# [DATA TO USE]
--------

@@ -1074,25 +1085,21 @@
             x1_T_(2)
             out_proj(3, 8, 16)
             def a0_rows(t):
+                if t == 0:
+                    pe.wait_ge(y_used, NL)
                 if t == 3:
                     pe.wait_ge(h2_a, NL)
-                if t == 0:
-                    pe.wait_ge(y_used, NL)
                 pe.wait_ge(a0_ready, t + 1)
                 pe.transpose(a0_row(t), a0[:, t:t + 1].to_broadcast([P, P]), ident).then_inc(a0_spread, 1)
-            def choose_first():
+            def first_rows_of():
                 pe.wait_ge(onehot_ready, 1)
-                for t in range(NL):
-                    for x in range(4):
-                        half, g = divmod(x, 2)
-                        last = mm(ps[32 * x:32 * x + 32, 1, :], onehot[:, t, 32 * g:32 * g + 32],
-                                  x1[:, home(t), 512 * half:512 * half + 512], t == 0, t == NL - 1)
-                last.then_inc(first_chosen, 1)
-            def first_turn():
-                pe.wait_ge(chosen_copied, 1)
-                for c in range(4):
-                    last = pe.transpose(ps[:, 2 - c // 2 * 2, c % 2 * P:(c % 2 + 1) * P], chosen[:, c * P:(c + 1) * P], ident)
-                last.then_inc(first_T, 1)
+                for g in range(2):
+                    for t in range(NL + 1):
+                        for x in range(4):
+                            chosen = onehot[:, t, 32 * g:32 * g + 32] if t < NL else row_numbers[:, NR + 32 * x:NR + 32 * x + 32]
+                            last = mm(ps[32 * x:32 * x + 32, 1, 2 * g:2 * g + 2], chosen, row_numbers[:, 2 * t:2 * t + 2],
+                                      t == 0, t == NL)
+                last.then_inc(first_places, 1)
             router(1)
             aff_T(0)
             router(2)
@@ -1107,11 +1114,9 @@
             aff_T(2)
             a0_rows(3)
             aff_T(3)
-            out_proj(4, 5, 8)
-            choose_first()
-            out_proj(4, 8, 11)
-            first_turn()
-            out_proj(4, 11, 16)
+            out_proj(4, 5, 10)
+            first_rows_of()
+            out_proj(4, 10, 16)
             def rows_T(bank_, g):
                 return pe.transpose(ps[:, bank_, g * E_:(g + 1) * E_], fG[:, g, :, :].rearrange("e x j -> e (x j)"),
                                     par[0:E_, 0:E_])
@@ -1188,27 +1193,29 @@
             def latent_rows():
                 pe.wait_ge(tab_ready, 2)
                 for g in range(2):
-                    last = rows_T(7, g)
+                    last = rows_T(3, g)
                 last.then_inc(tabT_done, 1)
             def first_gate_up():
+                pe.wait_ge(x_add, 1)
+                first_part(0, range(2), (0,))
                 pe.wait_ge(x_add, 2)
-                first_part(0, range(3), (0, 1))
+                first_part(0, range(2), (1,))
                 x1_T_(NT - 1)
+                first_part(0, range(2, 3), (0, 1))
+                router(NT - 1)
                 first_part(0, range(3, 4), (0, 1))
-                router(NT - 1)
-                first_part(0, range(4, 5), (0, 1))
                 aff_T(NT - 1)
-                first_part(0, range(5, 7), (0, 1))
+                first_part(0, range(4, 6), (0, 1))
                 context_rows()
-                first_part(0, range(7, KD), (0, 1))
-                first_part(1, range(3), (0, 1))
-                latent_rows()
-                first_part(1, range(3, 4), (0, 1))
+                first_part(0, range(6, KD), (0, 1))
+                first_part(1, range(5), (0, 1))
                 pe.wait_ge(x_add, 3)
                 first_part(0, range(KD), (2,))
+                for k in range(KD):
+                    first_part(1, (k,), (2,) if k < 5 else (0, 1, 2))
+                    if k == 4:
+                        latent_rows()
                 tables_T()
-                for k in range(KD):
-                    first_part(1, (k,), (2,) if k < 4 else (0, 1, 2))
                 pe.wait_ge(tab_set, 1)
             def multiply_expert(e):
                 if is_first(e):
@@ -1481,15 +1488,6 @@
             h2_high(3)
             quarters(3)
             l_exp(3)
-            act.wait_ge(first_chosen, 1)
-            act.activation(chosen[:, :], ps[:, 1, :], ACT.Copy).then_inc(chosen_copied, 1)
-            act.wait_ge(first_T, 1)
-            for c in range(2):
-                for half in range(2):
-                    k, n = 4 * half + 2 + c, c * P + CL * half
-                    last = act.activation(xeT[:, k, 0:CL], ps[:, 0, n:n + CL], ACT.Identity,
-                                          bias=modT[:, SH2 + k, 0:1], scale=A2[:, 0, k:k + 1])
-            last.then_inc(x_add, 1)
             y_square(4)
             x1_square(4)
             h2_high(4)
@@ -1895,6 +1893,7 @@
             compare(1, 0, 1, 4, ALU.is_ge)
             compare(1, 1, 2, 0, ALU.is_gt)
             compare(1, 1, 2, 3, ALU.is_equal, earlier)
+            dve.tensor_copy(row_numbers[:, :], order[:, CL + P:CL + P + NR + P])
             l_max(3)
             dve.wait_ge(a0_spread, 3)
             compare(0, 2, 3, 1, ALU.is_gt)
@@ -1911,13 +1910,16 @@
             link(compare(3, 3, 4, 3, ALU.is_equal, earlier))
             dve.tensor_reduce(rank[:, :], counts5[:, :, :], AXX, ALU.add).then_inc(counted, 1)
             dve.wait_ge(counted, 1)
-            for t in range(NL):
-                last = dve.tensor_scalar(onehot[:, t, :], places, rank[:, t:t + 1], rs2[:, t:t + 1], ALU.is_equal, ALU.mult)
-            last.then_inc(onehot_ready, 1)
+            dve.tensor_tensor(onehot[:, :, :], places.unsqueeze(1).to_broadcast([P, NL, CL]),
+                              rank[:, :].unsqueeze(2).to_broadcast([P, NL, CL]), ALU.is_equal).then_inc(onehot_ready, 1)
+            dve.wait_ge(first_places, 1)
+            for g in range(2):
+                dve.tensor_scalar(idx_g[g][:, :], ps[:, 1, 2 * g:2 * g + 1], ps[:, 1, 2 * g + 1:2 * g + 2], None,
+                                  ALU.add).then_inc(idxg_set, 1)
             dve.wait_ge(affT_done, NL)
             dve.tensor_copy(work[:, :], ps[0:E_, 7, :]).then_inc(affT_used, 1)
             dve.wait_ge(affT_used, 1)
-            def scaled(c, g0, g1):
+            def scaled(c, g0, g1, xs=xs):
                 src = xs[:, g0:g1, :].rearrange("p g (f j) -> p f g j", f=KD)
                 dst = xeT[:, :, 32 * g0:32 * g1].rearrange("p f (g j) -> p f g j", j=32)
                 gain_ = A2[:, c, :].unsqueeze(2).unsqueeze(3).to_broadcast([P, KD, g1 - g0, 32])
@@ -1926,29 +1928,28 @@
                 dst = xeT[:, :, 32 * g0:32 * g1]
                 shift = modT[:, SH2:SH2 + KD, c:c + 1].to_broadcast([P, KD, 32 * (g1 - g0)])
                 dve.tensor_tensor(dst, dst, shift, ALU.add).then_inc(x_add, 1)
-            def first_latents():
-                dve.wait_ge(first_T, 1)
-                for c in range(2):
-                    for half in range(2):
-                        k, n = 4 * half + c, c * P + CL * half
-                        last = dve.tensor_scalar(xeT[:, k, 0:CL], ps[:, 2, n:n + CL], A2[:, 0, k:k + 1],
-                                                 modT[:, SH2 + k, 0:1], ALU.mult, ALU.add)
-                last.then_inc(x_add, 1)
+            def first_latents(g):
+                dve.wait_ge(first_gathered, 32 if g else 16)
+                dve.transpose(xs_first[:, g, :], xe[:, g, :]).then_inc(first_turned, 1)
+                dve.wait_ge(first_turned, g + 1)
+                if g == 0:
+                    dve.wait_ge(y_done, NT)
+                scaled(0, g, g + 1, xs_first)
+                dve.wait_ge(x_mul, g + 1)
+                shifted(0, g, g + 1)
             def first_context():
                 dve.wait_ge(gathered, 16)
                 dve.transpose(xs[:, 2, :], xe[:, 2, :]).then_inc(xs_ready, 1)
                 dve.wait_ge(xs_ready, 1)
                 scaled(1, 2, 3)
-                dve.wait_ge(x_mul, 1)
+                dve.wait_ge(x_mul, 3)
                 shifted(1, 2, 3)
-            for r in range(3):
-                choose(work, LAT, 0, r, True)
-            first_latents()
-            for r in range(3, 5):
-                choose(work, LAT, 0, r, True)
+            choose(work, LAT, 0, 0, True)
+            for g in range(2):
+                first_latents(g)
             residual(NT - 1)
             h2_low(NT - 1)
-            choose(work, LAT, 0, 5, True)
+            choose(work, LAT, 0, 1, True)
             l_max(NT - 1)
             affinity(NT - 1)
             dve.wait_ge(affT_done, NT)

--------

# [TASK PROMPT]
Search the entries above for the word "scaled", and copy every line where it occurs.

# [OUTPUT]
-            def scaled(c, g0, g1):
+            def scaled(c, g0, g1, xs=xs):
+                scaled(0, g, g + 1, xs_first)
                 scaled(1, 2, 3)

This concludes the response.